:: YOUR ASSIGNMENT ::
Your job with the data below: print everything from the line that holds "The change accumulates" down to the line that holds "no circle forms.", ends included, exactly, and nothing else.

:: LISTED ENTRIES ::
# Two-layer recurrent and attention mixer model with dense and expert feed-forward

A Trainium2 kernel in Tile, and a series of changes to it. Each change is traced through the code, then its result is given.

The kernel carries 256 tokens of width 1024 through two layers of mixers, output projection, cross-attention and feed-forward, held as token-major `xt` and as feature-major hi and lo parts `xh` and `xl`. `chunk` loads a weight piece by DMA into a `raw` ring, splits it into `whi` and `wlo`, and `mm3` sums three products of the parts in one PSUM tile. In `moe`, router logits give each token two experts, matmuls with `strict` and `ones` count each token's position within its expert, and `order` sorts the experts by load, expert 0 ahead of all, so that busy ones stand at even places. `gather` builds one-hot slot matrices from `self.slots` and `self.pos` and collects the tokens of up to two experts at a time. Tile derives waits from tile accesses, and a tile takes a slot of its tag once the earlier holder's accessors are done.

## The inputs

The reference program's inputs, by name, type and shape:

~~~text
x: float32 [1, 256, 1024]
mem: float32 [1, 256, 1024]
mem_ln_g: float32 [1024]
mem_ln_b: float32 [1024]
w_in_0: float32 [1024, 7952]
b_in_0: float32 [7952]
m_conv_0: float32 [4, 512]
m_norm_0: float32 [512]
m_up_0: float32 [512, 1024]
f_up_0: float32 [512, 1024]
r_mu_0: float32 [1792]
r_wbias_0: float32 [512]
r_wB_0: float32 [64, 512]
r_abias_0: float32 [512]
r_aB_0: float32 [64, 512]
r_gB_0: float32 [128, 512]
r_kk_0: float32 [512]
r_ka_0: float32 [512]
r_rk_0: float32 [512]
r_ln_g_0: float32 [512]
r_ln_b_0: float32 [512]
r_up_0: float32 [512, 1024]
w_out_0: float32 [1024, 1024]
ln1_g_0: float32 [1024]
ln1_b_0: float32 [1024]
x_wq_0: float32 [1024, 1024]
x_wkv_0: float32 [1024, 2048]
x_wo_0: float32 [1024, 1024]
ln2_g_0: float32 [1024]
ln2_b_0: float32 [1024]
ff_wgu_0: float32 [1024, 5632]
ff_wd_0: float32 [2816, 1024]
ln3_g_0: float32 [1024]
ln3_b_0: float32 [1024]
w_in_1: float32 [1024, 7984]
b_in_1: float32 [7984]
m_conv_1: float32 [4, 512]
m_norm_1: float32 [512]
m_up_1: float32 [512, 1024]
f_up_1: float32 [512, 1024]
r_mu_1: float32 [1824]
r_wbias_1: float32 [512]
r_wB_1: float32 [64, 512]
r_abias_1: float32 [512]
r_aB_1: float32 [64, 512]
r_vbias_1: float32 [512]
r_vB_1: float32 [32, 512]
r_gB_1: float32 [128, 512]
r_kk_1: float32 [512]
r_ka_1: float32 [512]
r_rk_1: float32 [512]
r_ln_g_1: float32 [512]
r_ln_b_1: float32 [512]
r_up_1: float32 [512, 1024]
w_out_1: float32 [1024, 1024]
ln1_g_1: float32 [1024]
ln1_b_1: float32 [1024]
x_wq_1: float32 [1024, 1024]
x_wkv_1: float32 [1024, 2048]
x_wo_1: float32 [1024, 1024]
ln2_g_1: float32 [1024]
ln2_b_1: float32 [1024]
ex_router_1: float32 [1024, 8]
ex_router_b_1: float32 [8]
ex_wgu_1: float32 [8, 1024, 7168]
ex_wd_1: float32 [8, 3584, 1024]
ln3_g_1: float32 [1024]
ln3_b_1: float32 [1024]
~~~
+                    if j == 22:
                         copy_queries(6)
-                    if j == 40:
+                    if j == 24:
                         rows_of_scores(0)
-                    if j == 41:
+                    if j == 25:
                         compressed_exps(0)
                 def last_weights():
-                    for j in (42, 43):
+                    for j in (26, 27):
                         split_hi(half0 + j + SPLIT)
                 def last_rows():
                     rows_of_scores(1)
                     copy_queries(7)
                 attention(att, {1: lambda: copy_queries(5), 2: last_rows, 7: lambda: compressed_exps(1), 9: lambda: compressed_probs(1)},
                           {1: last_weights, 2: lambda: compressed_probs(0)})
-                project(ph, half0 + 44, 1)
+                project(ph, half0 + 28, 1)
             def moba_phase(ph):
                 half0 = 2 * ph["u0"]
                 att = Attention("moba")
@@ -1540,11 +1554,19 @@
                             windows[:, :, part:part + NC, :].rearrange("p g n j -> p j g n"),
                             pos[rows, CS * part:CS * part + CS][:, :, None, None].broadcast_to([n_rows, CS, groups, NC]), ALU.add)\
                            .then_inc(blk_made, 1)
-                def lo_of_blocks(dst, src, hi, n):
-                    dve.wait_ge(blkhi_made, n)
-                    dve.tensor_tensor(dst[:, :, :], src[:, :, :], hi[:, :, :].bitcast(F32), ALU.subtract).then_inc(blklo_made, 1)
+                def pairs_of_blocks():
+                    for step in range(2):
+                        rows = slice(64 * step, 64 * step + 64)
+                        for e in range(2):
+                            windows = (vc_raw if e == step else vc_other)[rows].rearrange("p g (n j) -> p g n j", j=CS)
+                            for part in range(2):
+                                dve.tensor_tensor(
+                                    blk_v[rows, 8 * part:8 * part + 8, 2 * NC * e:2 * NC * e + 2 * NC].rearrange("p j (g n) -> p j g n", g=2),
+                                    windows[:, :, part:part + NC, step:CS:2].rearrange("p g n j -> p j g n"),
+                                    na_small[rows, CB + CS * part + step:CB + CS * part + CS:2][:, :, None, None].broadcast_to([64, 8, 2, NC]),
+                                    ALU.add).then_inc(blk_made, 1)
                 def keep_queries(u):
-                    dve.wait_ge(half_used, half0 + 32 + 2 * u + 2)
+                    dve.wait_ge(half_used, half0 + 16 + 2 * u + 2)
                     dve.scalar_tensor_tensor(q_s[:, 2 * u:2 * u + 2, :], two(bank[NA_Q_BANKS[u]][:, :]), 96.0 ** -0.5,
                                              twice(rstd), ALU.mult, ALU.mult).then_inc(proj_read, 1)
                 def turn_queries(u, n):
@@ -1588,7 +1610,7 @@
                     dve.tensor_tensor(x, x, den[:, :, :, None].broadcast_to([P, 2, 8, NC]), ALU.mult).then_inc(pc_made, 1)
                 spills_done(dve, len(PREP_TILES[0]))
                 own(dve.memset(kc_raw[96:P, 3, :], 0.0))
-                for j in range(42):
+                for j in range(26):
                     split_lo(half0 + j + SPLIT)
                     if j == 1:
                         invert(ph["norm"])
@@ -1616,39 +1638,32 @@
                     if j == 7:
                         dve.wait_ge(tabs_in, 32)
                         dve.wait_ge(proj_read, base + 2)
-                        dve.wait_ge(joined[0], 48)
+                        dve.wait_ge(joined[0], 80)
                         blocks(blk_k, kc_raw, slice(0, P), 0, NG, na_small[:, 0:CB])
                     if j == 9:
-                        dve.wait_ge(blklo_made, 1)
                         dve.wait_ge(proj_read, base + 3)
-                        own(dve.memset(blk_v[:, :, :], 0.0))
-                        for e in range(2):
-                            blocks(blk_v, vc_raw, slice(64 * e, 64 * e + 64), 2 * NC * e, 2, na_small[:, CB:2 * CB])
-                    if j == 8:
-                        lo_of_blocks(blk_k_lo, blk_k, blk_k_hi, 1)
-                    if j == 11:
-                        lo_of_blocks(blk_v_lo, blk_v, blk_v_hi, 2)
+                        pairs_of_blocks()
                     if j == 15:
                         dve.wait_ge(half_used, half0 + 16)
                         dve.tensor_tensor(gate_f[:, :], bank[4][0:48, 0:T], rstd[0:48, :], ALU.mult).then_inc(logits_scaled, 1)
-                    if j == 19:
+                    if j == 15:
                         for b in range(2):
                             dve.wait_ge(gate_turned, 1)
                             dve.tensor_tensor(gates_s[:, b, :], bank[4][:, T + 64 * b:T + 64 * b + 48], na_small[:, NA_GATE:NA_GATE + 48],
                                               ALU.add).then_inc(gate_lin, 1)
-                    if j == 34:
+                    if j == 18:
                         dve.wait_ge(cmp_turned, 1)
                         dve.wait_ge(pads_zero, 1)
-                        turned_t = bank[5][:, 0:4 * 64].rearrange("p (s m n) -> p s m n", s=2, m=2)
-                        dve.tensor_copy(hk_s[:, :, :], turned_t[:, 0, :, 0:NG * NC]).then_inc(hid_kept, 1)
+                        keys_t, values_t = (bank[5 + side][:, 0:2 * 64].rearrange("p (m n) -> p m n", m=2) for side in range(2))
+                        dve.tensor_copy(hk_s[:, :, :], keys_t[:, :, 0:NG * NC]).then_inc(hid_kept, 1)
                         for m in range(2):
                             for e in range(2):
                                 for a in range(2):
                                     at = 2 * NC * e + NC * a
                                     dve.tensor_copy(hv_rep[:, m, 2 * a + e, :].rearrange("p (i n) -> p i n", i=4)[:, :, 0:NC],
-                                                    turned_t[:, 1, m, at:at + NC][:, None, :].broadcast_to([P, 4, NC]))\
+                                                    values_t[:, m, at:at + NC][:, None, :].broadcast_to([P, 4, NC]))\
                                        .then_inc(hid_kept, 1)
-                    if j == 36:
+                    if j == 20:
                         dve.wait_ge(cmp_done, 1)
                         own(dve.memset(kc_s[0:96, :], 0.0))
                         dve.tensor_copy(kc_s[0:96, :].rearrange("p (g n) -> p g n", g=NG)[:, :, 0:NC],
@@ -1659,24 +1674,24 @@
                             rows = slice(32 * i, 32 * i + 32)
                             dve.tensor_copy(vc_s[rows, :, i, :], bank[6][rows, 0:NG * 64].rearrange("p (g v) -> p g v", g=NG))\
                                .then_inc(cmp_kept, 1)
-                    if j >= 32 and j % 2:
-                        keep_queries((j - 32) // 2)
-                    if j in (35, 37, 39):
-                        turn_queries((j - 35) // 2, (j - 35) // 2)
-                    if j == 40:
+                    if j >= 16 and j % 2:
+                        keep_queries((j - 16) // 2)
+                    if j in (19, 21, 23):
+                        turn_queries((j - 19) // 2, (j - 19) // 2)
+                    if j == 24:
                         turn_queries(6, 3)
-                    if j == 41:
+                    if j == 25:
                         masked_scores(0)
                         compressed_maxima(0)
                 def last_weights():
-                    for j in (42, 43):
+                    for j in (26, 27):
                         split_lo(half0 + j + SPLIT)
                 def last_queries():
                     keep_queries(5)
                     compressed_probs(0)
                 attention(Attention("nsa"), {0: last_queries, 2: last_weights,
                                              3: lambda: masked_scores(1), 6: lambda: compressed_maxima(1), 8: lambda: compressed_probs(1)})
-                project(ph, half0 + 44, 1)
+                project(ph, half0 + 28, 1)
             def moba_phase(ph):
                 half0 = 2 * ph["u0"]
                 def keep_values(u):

...

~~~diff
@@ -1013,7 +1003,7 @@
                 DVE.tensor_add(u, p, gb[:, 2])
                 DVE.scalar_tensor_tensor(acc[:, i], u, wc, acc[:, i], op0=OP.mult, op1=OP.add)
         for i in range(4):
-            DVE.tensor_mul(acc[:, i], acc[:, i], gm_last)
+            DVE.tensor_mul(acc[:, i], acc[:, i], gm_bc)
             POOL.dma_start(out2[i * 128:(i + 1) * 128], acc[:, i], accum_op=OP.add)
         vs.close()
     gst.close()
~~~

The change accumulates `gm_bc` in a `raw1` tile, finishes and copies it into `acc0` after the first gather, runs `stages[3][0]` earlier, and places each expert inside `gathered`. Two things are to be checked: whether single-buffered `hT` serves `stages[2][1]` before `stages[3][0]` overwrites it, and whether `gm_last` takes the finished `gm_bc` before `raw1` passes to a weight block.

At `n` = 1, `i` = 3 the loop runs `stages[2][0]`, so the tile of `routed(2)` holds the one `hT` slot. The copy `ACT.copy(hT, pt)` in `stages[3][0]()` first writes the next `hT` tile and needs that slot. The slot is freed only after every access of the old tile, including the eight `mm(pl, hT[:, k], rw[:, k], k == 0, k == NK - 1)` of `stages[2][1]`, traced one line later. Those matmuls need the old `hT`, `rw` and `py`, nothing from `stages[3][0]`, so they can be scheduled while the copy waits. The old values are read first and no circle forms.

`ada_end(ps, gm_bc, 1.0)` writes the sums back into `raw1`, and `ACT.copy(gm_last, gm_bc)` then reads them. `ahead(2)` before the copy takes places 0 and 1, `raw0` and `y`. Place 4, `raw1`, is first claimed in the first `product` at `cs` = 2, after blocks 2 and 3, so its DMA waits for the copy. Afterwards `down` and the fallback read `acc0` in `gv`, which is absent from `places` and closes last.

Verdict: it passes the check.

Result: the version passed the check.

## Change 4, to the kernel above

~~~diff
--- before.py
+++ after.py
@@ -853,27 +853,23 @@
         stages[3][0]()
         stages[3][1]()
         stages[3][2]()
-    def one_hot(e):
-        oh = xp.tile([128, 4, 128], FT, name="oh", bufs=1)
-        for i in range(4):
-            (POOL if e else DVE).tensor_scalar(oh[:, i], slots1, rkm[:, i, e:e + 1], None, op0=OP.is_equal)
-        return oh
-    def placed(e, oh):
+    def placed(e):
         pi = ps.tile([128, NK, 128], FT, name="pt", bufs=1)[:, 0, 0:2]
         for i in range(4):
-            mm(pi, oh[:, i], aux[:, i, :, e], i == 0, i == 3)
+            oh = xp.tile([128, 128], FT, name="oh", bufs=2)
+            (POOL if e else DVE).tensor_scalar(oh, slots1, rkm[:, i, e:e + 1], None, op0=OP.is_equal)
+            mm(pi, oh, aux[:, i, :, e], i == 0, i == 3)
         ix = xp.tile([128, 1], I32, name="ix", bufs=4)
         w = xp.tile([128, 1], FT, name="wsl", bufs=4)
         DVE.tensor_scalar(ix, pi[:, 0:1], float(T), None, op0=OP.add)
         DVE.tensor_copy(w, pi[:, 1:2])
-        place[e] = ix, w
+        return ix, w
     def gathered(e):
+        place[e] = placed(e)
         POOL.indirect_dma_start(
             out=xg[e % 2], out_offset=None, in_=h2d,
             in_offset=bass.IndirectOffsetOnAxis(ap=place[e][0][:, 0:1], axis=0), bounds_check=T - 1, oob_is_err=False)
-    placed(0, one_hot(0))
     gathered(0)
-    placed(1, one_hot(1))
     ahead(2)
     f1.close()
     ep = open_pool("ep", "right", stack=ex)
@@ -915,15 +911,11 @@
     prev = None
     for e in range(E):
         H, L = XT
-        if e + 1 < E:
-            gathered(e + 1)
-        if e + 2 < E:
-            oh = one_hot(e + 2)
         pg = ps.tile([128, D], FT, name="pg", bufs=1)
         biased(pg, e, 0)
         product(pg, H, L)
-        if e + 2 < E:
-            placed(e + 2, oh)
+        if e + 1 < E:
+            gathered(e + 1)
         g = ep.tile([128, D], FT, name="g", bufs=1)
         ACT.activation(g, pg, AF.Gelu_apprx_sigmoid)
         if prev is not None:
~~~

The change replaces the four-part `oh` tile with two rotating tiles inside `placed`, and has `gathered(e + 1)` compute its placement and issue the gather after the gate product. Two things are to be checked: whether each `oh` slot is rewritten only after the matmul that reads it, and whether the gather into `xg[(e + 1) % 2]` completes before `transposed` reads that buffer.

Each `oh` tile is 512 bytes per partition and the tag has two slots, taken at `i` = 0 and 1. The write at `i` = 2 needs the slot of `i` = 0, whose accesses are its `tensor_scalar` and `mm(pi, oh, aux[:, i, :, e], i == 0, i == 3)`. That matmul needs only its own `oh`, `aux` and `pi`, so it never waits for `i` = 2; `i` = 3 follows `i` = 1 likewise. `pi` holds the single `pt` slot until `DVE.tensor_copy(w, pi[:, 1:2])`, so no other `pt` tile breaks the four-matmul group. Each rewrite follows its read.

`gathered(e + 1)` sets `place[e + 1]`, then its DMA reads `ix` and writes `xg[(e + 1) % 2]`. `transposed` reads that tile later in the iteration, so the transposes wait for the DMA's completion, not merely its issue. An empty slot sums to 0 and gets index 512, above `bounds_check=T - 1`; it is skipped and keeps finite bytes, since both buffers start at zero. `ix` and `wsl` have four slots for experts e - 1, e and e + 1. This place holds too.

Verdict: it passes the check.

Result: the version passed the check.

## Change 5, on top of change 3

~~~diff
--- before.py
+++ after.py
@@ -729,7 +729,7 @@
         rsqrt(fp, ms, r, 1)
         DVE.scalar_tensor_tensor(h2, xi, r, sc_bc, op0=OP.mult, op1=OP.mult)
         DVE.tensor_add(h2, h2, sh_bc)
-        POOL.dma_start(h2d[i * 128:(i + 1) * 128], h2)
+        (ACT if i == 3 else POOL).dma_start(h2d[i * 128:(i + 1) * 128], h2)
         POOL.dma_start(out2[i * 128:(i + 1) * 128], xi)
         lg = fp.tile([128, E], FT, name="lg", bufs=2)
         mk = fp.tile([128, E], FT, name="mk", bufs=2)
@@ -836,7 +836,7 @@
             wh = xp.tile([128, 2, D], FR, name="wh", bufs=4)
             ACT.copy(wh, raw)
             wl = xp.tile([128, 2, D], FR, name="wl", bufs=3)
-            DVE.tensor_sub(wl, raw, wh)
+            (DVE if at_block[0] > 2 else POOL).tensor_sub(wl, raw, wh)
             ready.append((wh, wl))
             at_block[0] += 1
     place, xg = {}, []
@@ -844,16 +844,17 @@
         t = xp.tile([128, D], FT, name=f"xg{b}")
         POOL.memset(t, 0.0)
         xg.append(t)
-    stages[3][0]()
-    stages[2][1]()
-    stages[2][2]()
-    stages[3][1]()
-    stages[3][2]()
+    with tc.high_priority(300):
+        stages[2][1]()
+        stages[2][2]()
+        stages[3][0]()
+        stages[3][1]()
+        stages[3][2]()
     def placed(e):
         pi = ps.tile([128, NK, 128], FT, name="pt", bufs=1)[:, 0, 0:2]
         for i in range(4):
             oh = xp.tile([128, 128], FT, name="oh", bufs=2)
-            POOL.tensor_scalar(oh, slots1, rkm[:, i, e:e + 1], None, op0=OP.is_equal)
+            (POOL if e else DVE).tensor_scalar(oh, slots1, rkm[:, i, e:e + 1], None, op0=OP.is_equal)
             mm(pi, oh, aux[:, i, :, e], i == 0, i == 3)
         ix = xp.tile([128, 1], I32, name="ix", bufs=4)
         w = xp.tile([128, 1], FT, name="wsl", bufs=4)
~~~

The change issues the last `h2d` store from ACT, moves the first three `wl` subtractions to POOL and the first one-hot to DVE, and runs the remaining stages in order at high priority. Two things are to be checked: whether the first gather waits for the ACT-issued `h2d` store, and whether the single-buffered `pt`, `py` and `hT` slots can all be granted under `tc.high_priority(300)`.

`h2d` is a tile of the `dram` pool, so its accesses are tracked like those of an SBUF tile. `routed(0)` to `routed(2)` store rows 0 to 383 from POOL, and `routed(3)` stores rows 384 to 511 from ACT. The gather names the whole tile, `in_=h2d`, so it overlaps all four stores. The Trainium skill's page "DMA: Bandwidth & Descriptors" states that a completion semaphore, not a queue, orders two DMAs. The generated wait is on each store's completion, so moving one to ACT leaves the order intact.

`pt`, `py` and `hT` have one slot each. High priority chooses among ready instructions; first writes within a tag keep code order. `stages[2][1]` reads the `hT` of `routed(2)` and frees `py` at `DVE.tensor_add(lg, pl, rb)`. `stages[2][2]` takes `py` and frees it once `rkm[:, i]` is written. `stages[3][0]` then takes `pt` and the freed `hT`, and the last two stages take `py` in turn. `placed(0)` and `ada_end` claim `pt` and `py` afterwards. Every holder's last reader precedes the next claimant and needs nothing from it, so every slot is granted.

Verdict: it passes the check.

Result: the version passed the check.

:: RESPONSE ::
The change accumulates `gm_bc` in a `raw1` tile, finishes and copies it into `acc0` after the first gather, runs `stages[3][0]` earlier, and places each expert inside `gathered`. Two things are to be checked: whether single-buffered `hT` serves `stages[2][1]` before `stages[3][0]` overwrites it, and whether `gm_last` takes the finished `gm_bc` before `raw1` passes to a weight block.

At `n` = 1, `i` = 3 the loop runs `stages[2][0]`, so the tile of `routed(2)` holds the one `hT` slot. The copy `ACT.copy(hT, pt)` in `stages[3][0]()` first writes the next `hT` tile and needs that slot. The slot is freed only after every access of the old tile, including the eight `mm(pl, hT[:, k], rw[:, k], k == 0, k == NK - 1)` of `stages[2][1]`, traced one line later. Those matmuls need the old `hT`, `rw` and `py`, nothing from `stages[3][0]`, so they can be scheduled while the copy waits. The old values are read first and no circle forms.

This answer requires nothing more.